Stored data entries:
== Segment start ==

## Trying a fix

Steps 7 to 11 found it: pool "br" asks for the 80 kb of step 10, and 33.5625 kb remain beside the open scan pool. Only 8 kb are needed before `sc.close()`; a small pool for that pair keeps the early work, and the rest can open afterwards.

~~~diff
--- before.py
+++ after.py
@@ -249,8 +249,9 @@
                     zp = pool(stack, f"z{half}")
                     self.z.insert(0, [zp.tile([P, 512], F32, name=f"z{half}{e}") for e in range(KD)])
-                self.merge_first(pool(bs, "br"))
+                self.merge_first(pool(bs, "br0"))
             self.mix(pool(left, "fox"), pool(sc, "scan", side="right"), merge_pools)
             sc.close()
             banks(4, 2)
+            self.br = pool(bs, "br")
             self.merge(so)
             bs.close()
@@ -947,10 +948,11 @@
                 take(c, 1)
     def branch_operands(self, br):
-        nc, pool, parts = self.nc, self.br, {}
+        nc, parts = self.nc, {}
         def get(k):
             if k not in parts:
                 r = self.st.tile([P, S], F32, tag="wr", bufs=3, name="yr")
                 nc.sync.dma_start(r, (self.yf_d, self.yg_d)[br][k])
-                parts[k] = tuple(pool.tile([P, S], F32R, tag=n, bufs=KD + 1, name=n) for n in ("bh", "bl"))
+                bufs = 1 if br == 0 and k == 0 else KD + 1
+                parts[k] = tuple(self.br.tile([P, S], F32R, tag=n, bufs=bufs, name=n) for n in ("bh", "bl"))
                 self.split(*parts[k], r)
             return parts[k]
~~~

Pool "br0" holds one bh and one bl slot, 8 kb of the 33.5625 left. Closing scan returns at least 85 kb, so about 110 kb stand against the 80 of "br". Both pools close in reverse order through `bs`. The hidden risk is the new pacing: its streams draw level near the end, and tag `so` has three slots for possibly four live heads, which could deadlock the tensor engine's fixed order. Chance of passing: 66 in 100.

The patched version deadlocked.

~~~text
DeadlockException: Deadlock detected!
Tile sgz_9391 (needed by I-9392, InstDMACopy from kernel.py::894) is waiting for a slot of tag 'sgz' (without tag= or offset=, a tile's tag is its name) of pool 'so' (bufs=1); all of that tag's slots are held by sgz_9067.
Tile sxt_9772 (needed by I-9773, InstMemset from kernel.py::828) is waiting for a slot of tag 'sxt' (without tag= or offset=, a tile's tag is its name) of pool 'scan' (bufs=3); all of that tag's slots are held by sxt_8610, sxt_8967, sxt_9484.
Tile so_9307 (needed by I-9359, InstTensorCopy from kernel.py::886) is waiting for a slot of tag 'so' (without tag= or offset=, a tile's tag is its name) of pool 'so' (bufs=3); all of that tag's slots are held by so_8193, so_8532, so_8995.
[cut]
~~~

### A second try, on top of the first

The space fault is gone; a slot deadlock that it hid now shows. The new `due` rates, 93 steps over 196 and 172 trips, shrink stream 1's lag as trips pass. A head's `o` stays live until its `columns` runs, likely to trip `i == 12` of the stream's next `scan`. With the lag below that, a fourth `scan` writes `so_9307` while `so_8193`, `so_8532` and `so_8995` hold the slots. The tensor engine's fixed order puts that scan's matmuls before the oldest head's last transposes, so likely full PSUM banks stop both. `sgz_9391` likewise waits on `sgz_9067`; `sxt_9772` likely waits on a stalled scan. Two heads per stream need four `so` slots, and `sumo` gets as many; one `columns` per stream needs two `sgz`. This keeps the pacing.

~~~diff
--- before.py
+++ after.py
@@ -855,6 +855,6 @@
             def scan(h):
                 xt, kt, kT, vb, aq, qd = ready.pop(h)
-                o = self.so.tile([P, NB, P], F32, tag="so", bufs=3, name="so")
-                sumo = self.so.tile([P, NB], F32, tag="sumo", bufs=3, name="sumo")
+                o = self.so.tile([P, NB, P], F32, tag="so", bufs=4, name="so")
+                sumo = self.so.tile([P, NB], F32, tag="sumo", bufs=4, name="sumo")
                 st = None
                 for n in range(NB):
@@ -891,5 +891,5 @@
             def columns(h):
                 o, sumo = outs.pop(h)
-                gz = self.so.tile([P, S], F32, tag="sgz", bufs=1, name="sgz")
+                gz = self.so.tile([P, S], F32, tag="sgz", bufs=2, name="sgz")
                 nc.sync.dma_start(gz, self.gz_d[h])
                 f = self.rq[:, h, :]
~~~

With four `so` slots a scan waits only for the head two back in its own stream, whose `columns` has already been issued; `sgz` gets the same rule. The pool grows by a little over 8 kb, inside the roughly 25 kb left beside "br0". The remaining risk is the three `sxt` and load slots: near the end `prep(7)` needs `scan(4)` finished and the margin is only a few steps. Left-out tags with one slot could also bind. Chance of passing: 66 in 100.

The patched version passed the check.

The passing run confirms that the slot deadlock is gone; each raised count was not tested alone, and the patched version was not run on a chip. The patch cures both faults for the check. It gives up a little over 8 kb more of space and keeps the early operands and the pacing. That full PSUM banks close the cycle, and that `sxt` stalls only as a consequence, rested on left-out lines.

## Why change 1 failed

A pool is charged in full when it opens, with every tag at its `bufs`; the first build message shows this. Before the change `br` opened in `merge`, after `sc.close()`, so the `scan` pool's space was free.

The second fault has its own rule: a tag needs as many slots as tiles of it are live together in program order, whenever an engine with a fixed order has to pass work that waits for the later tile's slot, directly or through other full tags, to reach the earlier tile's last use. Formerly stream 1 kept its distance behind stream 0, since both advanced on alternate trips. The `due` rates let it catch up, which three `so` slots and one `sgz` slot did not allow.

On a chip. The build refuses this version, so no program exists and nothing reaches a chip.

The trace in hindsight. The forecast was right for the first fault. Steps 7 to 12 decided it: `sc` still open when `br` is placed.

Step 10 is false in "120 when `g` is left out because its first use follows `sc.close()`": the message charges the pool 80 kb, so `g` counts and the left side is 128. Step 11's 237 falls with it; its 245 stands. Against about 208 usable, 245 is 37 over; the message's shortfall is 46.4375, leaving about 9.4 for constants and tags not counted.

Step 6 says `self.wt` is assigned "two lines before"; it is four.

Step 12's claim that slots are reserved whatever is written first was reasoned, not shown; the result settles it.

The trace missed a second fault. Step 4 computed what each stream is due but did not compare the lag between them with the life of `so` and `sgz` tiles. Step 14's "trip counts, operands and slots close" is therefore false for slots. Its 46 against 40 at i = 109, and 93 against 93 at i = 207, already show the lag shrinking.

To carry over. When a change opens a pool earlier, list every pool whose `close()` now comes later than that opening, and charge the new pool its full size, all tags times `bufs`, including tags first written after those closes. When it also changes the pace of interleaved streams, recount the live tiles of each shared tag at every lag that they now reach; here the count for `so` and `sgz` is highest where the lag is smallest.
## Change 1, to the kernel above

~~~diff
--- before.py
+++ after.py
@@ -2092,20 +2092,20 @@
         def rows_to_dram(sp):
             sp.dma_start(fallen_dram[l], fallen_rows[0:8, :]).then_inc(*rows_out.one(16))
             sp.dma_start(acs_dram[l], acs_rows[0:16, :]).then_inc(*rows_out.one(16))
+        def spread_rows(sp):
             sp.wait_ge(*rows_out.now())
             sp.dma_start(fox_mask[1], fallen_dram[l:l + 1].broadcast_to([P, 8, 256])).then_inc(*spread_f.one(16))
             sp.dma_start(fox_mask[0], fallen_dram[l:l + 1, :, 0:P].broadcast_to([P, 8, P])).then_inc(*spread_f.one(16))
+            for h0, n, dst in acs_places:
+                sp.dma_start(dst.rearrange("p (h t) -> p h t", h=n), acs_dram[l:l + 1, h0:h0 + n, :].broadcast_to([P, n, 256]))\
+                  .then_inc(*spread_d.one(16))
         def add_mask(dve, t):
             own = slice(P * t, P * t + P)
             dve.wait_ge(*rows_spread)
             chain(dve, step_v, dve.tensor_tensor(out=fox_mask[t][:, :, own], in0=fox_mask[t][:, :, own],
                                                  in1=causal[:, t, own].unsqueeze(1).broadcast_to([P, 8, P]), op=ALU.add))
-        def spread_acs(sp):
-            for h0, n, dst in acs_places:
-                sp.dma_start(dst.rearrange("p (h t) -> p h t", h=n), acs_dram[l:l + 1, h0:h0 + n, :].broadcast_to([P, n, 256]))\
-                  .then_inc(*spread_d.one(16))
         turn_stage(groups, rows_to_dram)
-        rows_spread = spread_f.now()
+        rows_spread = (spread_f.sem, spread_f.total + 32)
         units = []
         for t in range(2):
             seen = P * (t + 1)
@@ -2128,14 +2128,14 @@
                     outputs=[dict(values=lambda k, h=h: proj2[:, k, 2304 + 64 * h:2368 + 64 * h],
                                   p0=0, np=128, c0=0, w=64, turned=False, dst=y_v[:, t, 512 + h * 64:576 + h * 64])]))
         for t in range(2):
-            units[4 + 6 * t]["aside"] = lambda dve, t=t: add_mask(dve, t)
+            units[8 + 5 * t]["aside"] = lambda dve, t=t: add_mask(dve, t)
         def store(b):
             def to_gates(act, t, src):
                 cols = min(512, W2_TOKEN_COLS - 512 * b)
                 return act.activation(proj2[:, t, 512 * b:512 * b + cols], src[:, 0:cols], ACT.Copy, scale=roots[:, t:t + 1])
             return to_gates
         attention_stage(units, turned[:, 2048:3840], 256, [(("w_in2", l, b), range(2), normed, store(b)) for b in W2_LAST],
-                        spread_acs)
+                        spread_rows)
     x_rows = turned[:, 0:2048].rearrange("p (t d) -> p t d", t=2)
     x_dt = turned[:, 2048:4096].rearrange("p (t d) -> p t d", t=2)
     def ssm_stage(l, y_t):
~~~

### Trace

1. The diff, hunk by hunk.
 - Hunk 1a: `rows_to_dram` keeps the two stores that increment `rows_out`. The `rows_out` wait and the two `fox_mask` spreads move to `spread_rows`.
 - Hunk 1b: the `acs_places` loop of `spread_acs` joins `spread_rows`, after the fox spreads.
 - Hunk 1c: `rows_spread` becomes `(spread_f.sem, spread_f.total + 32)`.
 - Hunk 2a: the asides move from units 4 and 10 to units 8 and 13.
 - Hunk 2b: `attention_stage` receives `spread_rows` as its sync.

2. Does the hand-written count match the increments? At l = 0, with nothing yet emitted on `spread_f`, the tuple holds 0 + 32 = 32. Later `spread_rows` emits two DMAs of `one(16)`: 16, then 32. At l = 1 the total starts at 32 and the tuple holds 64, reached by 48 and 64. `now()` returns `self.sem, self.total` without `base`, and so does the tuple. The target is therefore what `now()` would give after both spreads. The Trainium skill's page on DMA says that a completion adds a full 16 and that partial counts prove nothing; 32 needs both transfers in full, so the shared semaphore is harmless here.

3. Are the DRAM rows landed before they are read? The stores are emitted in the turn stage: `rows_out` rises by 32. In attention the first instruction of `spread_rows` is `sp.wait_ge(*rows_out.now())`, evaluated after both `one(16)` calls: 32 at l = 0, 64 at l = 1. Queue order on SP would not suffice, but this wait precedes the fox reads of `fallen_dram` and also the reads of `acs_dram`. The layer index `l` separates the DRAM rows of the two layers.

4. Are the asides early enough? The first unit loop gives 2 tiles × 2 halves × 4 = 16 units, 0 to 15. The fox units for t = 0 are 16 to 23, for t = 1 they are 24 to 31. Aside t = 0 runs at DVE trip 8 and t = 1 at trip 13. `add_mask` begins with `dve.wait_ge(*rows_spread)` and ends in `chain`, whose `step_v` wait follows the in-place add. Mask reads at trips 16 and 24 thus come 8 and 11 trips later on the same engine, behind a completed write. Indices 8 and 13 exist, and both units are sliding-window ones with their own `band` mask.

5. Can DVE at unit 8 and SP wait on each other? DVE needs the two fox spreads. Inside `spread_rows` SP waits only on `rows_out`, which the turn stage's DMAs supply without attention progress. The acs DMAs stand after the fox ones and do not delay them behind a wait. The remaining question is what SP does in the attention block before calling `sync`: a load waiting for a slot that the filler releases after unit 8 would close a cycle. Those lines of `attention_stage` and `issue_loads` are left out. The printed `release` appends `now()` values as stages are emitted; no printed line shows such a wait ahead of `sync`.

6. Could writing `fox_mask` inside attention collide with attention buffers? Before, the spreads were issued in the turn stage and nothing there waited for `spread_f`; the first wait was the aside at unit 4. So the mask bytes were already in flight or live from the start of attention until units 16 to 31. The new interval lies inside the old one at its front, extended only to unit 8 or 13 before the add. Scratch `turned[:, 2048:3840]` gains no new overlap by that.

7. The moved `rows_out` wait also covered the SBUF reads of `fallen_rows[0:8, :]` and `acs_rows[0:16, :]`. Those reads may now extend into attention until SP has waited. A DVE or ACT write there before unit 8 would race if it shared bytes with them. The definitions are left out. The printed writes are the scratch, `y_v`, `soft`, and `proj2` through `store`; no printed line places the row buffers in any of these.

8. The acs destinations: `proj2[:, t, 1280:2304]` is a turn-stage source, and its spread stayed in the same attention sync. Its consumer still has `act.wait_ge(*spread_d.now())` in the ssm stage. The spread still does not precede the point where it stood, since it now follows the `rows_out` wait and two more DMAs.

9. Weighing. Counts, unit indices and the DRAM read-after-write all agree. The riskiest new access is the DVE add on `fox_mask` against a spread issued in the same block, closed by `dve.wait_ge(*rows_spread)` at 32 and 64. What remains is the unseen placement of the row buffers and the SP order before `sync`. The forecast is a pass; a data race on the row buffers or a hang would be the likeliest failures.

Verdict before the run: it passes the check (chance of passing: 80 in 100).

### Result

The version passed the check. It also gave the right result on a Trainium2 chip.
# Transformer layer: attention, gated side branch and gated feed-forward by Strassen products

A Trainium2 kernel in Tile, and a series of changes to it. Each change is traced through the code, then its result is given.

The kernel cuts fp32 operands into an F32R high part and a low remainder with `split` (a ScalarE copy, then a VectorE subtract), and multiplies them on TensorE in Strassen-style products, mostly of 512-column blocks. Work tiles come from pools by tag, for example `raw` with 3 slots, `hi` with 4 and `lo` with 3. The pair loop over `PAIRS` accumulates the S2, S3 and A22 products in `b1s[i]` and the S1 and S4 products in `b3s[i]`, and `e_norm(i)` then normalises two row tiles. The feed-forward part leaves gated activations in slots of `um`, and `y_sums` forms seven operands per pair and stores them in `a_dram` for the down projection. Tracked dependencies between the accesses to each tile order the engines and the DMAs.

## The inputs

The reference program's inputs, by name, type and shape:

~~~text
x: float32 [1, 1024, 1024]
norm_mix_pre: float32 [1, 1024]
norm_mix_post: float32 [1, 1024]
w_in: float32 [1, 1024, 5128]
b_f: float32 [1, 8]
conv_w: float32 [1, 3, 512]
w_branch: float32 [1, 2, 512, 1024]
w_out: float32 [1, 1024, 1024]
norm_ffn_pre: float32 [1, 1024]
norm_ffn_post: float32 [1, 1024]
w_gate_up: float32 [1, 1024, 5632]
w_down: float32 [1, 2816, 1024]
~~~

== Segment end ==

ACTIVITY: The required answer is the run of lines above, starting at the line with "else KD + 1" and ending at the line with "Tile sxt_9772 (needed", reproduced exactly with both ends.

TASK SOLUTION:
+                bufs = 1 if br == 0 and k == 0 else KD + 1
+                parts[k] = tuple(self.br.tile([P, S], F32R, tag=n, bufs=bufs, name=n) for n in ("bh", "bl"))
                 self.split(*parts[k], r)
             return parts[k]
~~~

Pool "br0" holds one bh and one bl slot, 8 kb of the 33.5625 left. Closing scan returns at least 85 kb, so about 110 kb stand against the 80 of "br". Both pools close in reverse order through `bs`. The hidden risk is the new pacing: its streams draw level near the end, and tag `so` has three slots for possibly four live heads, which could deadlock the tensor engine's fixed order. Chance of passing: 66 in 100.

The patched version deadlocked.

~~~text
DeadlockException: Deadlock detected!
Tile sgz_9391 (needed by I-9392, InstDMACopy from kernel.py::894) is waiting for a slot of tag 'sgz' (without tag= or offset=, a tile's tag is its name) of pool 'so' (bufs=1); all of that tag's slots are held by sgz_9067.
Tile sxt_9772 (needed by I-9773, InstMemset from kernel.py::828) is waiting for a slot of tag 'sxt' (without tag= or offset=, a tile's tag is its name) of pool 'scan' (bufs=3); all of that tag's slots are held by sxt_8610, sxt_8967, sxt_9484.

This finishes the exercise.